**THE PROBLEM:**
Would you reproduce exactly the lines below from the one holding "6. Is a bank" through the one holding "7. What else", inclusive, and no others?

=== DATASET ENTRIES ===

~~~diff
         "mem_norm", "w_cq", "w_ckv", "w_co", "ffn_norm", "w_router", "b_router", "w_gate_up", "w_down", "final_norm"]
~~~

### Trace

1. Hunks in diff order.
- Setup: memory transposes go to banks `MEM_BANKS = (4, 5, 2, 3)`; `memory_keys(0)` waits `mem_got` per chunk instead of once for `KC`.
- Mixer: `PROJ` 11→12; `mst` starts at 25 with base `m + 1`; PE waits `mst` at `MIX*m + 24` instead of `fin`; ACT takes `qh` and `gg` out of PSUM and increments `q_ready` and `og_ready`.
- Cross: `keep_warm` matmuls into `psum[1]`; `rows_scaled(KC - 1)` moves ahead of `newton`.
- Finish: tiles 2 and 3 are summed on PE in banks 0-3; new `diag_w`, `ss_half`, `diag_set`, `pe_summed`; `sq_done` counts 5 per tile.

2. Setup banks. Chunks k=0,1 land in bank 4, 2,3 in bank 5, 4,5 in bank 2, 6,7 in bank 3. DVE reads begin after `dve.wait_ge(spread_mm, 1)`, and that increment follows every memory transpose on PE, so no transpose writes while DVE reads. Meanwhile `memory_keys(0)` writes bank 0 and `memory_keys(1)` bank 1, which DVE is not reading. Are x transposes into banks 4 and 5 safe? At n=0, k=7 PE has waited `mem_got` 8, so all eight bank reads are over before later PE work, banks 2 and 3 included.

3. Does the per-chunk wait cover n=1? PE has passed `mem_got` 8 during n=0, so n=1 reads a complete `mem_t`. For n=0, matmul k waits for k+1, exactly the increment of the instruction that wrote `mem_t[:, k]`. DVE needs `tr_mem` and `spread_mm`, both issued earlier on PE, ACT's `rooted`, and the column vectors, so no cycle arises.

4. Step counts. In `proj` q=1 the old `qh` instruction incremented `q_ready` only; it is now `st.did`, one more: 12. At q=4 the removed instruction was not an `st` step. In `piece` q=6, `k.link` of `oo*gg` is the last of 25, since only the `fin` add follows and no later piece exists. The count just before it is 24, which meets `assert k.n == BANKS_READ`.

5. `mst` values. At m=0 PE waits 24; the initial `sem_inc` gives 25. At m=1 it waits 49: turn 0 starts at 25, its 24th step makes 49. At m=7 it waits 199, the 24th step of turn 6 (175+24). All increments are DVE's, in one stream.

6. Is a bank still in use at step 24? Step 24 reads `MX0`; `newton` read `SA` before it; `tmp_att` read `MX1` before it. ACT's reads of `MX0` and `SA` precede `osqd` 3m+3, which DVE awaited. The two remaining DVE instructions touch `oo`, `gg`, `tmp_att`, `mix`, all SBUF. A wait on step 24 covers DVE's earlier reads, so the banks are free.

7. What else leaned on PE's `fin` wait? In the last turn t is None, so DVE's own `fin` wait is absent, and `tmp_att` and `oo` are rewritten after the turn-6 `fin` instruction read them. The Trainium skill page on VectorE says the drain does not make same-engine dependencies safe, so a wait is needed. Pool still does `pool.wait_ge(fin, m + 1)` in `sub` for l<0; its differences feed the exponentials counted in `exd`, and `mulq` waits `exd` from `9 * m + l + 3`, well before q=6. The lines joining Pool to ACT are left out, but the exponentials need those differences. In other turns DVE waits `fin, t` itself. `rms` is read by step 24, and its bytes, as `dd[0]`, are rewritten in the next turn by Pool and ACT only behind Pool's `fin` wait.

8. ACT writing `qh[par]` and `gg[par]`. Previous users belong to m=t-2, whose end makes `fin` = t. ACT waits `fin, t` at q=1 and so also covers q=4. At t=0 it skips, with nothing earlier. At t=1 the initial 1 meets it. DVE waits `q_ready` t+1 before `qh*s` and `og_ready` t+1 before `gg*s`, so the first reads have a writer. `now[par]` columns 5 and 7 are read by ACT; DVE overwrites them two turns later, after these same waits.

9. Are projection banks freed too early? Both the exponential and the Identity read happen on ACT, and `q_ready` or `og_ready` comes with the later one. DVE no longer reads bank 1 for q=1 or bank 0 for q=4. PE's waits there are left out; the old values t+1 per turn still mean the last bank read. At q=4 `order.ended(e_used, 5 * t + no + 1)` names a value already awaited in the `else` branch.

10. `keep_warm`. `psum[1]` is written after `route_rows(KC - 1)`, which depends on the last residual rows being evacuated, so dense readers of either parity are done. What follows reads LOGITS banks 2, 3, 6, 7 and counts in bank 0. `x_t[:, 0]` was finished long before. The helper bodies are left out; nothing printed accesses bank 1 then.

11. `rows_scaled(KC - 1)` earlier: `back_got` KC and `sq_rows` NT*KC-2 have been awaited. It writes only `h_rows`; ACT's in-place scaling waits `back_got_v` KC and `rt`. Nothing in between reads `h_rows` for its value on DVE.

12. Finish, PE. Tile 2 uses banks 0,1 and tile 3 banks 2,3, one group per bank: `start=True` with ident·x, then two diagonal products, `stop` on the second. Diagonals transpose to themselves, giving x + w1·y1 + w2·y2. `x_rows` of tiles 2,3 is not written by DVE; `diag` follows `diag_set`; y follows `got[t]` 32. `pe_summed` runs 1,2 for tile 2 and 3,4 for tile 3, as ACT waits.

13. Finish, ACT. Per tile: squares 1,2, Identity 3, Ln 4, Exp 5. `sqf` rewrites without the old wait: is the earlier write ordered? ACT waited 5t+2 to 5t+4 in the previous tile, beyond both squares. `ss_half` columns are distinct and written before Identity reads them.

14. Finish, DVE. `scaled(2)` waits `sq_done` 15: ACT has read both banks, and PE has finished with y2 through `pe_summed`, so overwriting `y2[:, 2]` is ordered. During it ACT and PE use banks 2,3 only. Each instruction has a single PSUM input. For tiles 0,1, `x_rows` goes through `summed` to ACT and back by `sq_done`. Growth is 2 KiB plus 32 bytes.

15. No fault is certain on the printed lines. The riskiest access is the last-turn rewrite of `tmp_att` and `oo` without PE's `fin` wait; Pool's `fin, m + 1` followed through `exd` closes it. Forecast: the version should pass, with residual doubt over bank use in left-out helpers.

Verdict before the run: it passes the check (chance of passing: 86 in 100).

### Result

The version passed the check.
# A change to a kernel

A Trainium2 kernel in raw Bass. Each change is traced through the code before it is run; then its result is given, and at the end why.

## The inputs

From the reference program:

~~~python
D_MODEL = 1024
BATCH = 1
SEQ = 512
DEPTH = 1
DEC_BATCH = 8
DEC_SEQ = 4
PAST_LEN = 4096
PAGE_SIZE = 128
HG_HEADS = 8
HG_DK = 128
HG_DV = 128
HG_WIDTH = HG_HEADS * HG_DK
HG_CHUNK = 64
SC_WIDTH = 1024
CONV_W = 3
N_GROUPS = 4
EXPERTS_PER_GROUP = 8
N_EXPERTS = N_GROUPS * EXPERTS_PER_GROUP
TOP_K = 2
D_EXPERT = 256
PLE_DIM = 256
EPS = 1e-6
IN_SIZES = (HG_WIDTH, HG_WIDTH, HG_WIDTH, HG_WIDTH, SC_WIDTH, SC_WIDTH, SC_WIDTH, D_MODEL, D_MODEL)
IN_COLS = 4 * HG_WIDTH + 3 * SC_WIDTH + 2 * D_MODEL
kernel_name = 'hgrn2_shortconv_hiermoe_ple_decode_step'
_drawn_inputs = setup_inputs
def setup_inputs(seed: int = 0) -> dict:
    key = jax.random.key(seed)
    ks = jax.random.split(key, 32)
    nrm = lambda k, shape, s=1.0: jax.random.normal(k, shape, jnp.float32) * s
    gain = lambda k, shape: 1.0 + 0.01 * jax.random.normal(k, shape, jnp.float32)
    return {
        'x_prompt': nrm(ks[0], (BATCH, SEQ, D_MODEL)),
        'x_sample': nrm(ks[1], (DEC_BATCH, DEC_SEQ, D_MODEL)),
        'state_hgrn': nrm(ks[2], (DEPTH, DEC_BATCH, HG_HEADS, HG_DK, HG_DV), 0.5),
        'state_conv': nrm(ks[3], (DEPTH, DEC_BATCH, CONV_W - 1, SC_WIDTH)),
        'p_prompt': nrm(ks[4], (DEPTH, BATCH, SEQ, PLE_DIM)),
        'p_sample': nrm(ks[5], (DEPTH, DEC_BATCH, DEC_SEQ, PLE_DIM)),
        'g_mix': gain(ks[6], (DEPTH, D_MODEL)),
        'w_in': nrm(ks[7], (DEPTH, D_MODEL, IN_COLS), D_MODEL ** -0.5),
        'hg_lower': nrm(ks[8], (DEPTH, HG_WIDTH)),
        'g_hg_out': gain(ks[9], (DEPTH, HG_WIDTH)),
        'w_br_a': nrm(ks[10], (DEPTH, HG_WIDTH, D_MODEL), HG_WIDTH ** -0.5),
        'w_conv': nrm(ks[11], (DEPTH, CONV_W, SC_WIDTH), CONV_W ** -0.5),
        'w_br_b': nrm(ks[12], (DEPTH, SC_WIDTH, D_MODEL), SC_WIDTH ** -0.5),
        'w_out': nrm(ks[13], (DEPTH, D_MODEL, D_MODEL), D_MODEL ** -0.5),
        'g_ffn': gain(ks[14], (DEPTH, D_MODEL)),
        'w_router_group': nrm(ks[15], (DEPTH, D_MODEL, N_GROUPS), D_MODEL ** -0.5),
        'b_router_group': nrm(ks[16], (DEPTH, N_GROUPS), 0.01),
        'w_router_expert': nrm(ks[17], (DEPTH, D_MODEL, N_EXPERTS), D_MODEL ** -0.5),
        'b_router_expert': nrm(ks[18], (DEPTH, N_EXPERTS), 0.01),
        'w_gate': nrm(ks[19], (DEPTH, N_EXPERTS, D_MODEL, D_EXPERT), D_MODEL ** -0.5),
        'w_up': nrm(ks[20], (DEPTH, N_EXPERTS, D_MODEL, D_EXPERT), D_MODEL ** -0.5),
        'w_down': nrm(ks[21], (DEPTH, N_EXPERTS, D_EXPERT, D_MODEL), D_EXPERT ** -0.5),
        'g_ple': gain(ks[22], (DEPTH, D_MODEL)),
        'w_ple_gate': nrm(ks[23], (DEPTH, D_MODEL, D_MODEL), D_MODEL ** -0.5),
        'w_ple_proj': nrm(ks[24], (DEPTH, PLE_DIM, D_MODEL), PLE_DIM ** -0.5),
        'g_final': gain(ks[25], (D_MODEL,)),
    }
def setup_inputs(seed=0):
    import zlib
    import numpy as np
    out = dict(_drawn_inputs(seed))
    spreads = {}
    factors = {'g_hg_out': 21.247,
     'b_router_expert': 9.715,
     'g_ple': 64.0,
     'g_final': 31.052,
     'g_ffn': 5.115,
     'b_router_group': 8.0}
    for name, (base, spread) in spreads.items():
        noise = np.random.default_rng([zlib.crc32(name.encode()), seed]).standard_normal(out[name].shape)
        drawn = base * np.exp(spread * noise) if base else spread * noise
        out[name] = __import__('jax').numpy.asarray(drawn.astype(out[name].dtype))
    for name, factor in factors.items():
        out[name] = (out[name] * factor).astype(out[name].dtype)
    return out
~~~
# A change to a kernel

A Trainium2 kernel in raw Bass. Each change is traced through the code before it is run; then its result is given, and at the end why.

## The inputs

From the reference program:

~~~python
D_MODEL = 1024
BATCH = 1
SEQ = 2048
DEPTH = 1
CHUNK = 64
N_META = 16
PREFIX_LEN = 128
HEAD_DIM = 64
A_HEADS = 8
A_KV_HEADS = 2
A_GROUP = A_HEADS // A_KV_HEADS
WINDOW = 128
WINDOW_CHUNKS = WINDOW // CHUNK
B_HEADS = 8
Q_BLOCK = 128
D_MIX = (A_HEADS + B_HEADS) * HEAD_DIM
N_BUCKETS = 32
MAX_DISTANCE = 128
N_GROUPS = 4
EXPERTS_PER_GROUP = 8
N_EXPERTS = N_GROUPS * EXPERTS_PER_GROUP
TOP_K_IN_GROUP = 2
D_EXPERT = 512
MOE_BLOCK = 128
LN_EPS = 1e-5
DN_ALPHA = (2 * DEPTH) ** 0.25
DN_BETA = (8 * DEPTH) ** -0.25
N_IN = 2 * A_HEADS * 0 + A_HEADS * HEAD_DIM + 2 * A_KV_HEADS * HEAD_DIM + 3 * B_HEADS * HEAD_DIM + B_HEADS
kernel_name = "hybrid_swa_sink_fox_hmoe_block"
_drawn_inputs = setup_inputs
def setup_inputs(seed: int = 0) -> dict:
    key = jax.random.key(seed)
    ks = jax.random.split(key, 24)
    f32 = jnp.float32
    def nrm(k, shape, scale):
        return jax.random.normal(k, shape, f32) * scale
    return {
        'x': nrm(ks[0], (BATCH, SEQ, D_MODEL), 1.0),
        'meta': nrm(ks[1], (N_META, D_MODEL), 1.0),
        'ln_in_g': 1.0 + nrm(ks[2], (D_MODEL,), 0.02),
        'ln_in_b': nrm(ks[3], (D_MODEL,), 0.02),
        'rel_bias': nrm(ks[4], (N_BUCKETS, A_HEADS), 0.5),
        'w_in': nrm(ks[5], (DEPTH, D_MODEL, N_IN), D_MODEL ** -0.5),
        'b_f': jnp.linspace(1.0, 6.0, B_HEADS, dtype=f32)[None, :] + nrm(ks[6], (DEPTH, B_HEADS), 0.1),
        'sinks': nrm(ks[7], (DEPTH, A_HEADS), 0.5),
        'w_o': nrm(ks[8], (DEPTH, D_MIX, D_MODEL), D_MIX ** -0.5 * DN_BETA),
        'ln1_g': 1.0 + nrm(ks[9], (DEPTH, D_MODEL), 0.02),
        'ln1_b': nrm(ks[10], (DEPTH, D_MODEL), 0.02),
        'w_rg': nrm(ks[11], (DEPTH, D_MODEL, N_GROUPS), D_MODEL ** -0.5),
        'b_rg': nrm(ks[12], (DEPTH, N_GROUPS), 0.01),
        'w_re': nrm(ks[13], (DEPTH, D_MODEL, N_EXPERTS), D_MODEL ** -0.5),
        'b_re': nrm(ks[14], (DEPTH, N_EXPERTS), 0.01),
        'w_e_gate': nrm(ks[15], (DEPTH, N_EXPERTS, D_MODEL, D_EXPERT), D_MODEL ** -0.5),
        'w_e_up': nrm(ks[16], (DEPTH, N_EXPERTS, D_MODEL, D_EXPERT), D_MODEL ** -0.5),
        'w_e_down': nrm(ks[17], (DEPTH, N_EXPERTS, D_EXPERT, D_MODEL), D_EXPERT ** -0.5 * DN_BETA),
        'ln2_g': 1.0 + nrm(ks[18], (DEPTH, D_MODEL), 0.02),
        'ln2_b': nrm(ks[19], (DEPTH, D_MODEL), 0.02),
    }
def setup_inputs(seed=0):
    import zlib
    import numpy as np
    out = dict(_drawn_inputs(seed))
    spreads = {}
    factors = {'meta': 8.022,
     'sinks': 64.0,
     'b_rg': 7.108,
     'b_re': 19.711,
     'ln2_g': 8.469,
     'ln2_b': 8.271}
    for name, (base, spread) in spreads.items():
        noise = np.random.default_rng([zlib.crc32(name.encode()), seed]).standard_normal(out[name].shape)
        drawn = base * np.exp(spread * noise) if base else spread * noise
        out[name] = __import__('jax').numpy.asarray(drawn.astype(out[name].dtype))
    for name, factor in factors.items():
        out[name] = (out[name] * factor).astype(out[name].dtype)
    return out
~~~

===

**ANSWER TO THE PROBLEM:**
6. Is a bank still in use at step 24? Step 24 reads `MX0`; `newton` read `SA` before it; `tmp_att` read `MX1` before it. ACT's reads of `MX0` and `SA` precede `osqd` 3m+3, which DVE awaited. The two remaining DVE instructions touch `oo`, `gg`, `tmp_att`, `mix`, all SBUF. A wait on step 24 covers DVE's earlier reads, so the banks are free.

7. What else leaned on PE's `fin` wait? In the last turn t is None, so DVE's own `fin` wait is absent, and `tmp_att` and `oo` are rewritten after the turn-6 `fin` instruction read them. The Trainium skill page on VectorE says the drain does not make same-engine dependencies safe, so a wait is needed. Pool still does `pool.wait_ge(fin, m + 1)` in `sub` for l<0; its differences feed the exponentials counted in `exd`, and `mulq` waits `exd` from `9 * m + l + 3`, well before q=6. The lines joining Pool to ACT are left out, but the exponentials need those differences. In other turns DVE waits `fin, t` itself. `rms` is read by step 24, and its bytes, as `dd[0]`, are rewritten in the next turn by Pool and ACT only behind Pool's `fin` wait.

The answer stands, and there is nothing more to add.